◆ Collection entries:

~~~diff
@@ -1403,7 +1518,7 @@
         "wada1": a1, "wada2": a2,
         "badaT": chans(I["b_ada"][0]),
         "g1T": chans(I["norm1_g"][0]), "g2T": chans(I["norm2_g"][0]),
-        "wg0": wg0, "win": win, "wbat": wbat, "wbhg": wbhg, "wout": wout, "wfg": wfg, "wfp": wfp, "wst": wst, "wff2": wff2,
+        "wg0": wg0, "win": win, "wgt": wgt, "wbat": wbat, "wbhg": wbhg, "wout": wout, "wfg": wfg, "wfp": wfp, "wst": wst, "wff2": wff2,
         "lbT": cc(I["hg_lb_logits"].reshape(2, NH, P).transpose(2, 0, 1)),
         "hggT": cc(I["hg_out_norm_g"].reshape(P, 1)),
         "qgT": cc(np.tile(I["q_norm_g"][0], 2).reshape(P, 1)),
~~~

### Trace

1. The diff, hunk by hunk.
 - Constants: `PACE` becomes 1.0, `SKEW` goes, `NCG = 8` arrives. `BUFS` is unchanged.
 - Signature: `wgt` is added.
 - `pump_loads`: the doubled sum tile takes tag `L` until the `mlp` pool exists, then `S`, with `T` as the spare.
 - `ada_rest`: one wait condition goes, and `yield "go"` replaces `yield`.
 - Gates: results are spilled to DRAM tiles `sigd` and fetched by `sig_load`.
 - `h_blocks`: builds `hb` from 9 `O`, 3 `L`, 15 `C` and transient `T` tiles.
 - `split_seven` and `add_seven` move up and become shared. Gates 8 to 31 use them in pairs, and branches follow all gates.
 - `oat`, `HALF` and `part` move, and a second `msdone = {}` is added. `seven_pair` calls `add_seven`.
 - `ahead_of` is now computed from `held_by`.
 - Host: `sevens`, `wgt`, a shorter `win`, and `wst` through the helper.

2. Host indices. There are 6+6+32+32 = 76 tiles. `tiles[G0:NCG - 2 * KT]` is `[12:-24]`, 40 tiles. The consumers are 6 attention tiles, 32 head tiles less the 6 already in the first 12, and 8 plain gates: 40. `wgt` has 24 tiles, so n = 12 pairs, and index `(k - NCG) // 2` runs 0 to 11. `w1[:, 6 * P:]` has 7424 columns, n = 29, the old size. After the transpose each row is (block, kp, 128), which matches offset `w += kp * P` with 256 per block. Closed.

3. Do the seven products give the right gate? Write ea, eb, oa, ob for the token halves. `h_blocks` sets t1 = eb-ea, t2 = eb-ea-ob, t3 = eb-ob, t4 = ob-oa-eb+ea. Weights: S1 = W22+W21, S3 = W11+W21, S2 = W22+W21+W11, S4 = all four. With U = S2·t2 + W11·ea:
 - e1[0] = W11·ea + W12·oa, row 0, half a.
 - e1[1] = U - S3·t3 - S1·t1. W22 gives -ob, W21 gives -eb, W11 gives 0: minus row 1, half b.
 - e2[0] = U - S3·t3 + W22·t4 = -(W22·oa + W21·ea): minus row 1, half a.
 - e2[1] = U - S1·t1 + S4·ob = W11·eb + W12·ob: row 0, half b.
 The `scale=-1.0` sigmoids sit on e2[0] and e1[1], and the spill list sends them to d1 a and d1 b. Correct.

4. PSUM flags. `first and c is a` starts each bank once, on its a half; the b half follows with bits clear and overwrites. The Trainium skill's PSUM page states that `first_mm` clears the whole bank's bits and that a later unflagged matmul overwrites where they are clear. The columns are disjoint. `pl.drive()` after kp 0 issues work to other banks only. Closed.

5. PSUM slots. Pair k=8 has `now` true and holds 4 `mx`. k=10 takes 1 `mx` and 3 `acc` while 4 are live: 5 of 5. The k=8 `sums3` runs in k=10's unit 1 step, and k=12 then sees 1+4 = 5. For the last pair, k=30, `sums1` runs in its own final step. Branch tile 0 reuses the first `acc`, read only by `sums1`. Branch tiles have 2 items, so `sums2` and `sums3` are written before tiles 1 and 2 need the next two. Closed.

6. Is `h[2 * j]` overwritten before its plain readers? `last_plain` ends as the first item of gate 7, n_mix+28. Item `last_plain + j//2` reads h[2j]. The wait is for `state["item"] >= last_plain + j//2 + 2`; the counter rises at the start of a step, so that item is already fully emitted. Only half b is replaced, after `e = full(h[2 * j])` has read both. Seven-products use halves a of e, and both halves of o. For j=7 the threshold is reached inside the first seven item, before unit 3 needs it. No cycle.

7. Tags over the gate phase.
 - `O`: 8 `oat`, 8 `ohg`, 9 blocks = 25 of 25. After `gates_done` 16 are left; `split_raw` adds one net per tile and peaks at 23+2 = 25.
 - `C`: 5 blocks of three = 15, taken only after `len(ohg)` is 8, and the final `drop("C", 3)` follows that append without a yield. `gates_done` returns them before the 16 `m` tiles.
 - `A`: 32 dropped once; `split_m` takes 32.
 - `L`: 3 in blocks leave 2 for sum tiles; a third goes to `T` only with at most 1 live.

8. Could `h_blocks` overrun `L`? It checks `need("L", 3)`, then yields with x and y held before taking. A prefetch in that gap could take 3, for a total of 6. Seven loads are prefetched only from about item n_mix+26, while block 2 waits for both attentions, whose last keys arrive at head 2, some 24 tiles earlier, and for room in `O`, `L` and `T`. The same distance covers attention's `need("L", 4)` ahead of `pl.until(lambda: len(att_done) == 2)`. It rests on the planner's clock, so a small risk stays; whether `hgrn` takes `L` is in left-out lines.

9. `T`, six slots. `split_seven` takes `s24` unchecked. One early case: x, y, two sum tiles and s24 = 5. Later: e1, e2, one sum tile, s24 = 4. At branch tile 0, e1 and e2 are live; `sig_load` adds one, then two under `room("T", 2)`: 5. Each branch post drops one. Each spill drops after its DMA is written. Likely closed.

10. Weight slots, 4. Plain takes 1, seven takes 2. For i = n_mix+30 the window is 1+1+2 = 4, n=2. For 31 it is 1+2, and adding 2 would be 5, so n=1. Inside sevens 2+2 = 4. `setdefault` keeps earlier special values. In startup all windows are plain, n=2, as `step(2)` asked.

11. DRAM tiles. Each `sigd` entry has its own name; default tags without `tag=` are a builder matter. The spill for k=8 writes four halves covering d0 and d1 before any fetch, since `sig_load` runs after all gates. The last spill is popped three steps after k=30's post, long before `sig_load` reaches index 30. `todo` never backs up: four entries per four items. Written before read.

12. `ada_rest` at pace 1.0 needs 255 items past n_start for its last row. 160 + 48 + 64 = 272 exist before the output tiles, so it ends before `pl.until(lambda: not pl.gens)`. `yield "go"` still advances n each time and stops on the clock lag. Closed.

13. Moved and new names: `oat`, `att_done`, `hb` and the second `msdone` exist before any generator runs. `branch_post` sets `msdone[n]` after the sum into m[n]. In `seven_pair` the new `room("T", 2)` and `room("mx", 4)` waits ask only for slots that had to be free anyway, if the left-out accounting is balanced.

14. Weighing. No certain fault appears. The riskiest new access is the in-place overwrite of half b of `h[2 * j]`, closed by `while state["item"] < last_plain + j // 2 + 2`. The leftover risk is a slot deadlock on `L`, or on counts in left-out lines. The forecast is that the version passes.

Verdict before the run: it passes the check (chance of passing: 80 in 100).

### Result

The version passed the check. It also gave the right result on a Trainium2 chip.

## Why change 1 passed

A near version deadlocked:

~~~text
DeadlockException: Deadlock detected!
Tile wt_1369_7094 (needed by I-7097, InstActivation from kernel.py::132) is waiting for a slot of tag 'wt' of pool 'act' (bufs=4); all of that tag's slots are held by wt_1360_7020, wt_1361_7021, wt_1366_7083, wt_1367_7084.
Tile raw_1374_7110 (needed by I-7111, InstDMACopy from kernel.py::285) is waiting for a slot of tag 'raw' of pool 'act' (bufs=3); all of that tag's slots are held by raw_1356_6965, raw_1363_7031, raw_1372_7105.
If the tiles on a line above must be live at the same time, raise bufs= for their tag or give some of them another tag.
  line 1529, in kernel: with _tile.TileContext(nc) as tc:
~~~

◆ What is needed:
Where a line in the records above contains the string "goes", return that line.

◆ Problem solution:
 - Constants: `PACE` becomes 1.0, `SKEW` goes, `NCG = 8` arrives. `BUFS` is unchanged.
 - `ada_rest`: one wait condition goes, and `yield "go"` replaces `yield`.
 - `L`: 3 in blocks leave 2 for sum tiles; a third goes to `T` only with at most 1 live.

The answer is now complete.